*** Opening PROVIDED DATA ***
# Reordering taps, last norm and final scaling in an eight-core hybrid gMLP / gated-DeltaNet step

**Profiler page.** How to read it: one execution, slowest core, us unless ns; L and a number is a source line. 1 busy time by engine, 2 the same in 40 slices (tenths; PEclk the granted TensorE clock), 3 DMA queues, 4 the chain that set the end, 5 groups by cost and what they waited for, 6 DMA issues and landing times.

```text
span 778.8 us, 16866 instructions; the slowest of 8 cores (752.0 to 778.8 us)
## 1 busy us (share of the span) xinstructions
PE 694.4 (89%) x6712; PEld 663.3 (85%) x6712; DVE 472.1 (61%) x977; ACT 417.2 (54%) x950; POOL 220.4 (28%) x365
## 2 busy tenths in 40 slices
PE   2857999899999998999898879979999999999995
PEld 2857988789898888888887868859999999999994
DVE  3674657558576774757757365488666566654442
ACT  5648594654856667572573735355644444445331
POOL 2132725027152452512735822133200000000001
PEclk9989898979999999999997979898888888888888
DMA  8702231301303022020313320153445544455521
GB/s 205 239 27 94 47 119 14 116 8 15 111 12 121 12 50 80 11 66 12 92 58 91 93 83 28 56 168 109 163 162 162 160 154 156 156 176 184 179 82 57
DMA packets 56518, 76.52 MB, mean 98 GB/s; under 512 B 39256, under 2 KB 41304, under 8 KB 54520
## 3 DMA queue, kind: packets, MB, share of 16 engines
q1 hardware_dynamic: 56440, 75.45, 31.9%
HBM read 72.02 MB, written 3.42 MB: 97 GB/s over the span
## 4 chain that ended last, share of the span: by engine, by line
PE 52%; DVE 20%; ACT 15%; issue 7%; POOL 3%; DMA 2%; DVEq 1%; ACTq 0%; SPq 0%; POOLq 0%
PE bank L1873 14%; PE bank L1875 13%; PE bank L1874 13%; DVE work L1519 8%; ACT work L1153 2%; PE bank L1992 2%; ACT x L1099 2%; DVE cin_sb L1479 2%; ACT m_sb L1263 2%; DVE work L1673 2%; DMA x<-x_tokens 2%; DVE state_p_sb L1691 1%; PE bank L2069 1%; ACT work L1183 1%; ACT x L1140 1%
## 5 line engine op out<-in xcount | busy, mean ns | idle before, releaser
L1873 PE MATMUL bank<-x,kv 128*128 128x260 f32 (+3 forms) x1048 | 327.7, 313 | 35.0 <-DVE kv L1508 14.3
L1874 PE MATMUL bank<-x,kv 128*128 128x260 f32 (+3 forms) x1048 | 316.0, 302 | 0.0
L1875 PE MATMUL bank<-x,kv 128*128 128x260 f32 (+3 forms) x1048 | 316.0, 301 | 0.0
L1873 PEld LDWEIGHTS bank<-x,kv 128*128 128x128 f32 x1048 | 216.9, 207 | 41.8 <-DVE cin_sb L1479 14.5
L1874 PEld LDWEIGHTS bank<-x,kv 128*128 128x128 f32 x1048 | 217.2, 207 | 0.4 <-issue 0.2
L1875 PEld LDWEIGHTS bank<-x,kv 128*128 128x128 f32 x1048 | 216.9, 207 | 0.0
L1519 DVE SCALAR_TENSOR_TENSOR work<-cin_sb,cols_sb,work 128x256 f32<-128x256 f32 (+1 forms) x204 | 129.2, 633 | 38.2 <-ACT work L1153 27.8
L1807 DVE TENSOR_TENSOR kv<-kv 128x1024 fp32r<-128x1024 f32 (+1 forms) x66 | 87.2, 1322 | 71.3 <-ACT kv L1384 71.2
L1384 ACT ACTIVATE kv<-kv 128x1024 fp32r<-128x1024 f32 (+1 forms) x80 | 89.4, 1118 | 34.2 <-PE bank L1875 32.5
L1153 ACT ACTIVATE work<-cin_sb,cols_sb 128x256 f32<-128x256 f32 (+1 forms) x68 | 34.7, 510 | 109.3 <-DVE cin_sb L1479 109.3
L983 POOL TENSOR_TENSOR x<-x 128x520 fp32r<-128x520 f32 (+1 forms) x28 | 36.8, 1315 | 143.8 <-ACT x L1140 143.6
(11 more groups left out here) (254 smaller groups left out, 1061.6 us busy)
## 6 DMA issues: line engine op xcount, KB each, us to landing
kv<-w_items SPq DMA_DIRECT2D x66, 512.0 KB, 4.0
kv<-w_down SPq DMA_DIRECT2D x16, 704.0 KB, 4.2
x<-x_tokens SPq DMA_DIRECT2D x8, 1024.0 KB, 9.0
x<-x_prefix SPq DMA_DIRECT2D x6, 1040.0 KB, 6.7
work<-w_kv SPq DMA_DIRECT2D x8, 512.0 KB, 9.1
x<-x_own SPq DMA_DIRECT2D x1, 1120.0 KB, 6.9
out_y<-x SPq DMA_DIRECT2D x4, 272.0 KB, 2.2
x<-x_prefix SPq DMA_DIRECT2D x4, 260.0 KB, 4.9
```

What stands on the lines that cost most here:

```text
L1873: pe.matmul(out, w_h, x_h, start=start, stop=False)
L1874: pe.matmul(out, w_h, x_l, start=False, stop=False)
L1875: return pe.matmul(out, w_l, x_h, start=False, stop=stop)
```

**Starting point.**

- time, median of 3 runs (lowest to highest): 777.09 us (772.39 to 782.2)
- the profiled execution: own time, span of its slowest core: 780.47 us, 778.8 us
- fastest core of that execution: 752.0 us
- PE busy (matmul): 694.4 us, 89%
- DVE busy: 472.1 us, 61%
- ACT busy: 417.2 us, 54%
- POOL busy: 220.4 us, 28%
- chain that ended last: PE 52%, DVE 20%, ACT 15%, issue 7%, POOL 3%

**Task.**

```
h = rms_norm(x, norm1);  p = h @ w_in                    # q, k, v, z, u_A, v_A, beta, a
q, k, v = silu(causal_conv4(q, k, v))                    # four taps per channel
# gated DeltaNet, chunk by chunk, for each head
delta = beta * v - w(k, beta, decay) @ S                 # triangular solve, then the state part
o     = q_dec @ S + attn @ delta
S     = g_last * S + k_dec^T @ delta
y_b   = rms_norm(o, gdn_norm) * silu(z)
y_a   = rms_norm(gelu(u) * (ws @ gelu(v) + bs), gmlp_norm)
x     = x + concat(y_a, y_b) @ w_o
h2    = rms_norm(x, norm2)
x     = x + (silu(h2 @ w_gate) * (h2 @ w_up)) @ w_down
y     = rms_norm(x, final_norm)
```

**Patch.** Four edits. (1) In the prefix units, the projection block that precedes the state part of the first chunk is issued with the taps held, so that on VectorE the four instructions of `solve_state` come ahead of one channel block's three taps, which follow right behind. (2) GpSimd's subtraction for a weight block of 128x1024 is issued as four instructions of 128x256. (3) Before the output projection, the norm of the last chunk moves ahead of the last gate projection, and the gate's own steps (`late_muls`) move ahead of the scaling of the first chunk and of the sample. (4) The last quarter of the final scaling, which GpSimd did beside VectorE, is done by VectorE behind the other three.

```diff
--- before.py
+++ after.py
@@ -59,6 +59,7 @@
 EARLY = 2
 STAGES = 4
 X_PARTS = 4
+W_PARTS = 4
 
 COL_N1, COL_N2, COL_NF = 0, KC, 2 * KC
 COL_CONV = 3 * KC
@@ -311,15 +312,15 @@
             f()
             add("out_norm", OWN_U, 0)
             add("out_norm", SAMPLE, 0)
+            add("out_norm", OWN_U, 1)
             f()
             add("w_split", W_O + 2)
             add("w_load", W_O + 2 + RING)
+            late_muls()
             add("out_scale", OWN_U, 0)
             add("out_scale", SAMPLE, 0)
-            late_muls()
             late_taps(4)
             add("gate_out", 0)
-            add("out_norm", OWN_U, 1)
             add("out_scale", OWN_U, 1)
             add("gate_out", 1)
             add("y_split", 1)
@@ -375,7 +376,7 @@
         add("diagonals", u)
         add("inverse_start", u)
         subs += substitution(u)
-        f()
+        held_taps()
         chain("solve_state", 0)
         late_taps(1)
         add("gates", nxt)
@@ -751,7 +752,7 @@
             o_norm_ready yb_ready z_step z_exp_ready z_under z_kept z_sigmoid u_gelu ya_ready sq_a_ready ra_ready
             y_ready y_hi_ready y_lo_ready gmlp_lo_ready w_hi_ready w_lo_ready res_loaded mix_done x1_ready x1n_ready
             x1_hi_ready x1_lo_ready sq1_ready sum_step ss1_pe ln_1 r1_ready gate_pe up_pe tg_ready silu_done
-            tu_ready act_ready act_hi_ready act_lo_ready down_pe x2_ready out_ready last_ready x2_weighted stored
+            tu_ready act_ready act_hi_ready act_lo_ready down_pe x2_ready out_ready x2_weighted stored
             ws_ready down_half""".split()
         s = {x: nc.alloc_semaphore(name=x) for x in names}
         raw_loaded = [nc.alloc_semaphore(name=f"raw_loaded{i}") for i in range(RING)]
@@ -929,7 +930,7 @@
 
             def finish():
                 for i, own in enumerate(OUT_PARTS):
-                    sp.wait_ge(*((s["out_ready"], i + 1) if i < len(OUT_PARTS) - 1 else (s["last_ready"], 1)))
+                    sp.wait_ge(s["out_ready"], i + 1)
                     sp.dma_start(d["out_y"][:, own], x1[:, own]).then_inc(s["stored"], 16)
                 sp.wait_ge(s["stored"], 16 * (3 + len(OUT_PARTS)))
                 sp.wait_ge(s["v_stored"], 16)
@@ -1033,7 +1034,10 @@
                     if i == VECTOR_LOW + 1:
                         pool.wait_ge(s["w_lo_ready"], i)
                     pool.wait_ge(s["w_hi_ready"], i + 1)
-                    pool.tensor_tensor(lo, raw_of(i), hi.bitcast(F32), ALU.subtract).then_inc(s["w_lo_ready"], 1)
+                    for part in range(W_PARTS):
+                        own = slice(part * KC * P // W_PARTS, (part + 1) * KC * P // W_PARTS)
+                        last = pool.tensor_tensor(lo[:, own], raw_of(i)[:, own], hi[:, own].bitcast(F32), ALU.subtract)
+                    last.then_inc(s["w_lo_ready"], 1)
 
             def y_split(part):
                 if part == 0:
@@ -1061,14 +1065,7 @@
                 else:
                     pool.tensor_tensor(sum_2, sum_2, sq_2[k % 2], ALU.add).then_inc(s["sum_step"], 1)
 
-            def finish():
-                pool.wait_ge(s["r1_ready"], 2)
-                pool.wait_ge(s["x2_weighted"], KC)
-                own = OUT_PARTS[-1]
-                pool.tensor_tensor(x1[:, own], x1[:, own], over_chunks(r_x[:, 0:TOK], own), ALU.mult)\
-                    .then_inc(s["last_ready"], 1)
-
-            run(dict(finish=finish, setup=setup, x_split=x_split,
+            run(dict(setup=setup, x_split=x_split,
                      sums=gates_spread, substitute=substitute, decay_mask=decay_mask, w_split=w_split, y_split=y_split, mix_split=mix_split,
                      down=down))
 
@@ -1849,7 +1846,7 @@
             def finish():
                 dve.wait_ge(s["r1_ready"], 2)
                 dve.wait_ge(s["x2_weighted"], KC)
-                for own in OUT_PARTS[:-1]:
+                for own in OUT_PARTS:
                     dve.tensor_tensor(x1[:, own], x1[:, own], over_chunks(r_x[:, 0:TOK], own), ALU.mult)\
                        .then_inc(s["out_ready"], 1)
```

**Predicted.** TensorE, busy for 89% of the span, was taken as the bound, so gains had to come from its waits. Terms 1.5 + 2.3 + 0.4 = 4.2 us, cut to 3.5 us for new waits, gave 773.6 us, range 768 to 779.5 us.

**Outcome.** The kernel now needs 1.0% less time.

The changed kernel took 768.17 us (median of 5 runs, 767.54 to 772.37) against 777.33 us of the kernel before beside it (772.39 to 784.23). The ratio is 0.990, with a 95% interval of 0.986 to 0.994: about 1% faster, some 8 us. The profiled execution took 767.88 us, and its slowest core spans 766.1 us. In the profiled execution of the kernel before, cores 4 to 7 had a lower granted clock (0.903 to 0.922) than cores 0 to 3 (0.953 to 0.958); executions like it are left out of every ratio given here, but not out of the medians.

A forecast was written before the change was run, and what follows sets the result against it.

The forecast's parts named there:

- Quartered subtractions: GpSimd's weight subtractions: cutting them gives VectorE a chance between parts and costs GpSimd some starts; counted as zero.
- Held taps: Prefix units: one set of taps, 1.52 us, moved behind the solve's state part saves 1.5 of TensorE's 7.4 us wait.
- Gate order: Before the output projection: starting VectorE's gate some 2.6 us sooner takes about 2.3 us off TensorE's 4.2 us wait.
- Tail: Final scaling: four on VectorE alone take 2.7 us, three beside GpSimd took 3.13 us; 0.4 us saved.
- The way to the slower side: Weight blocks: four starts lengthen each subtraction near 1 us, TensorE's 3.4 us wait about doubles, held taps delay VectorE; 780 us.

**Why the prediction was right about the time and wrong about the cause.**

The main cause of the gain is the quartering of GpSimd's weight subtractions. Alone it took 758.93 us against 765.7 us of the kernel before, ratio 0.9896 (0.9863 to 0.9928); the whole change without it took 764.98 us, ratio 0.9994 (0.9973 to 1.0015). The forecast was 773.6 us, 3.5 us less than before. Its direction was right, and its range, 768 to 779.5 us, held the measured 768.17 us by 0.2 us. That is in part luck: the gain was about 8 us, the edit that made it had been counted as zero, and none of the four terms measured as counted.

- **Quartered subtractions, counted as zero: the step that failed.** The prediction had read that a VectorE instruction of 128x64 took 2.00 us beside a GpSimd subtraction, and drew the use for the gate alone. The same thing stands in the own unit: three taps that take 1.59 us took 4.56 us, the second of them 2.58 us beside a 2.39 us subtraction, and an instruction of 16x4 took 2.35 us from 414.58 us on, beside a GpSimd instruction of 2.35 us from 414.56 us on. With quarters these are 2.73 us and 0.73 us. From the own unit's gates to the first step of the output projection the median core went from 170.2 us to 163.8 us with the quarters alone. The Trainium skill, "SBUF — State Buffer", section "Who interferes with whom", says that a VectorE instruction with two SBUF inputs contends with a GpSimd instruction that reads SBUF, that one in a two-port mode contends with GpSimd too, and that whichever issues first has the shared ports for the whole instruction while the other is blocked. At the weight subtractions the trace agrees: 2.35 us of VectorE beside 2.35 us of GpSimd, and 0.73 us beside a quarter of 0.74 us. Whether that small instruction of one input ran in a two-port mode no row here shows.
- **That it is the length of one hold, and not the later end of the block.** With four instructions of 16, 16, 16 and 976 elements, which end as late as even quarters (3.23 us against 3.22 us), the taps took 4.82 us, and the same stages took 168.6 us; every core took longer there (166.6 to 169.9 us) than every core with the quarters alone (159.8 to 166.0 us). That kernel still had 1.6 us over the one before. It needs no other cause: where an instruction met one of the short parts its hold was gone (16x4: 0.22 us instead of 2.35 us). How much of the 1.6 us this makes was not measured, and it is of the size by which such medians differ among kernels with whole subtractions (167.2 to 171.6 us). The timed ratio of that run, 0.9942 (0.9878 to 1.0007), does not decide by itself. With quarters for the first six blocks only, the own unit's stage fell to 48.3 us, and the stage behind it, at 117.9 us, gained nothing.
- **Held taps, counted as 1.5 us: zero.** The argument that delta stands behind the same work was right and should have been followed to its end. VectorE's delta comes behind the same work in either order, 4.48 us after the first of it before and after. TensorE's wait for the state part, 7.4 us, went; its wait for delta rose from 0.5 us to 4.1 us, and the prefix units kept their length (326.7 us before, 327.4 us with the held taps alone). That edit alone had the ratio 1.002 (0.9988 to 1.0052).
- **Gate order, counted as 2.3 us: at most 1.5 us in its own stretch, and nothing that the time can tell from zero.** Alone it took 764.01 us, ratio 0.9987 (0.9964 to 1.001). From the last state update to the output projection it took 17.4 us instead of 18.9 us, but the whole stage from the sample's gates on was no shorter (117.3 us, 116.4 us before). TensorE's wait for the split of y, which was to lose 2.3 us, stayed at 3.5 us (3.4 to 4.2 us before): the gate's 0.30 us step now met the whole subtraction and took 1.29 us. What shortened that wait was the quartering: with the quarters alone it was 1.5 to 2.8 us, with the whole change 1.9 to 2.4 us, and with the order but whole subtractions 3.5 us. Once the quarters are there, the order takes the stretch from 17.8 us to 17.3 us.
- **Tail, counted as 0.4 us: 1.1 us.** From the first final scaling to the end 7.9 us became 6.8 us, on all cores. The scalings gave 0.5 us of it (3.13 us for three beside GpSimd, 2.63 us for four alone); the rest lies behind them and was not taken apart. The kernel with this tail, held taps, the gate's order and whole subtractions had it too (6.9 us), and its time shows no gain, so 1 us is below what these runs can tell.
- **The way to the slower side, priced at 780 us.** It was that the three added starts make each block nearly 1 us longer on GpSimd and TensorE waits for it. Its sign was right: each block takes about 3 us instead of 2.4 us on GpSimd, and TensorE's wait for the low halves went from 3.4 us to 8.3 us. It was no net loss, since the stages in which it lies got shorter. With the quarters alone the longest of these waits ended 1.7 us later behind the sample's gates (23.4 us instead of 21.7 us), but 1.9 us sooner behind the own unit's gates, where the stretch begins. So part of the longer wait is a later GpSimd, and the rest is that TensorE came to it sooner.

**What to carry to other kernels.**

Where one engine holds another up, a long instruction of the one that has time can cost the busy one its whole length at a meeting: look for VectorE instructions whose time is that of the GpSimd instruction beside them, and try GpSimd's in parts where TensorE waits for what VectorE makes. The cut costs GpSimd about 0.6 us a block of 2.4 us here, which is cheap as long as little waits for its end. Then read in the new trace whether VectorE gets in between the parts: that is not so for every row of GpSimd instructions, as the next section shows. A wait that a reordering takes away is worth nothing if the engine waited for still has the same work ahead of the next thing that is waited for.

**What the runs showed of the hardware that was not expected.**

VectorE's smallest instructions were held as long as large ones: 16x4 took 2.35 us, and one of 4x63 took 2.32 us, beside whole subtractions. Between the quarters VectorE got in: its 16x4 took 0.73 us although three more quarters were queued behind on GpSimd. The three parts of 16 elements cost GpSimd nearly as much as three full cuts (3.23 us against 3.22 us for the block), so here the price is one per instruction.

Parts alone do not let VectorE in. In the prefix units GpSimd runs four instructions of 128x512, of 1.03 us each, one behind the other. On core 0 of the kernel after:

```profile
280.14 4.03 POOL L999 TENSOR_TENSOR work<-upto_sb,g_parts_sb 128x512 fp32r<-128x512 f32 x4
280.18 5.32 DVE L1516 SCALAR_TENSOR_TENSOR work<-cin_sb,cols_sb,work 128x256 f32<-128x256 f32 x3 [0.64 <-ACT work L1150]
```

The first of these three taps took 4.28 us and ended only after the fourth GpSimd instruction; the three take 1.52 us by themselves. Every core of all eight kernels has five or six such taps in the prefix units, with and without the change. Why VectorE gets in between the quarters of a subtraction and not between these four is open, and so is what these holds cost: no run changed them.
*** Closing PROVIDED DATA ***
# PROBLEM
Report the number of lines in the records above that include "there", leaving out any other words.

# RESULT OF THIS TASK
3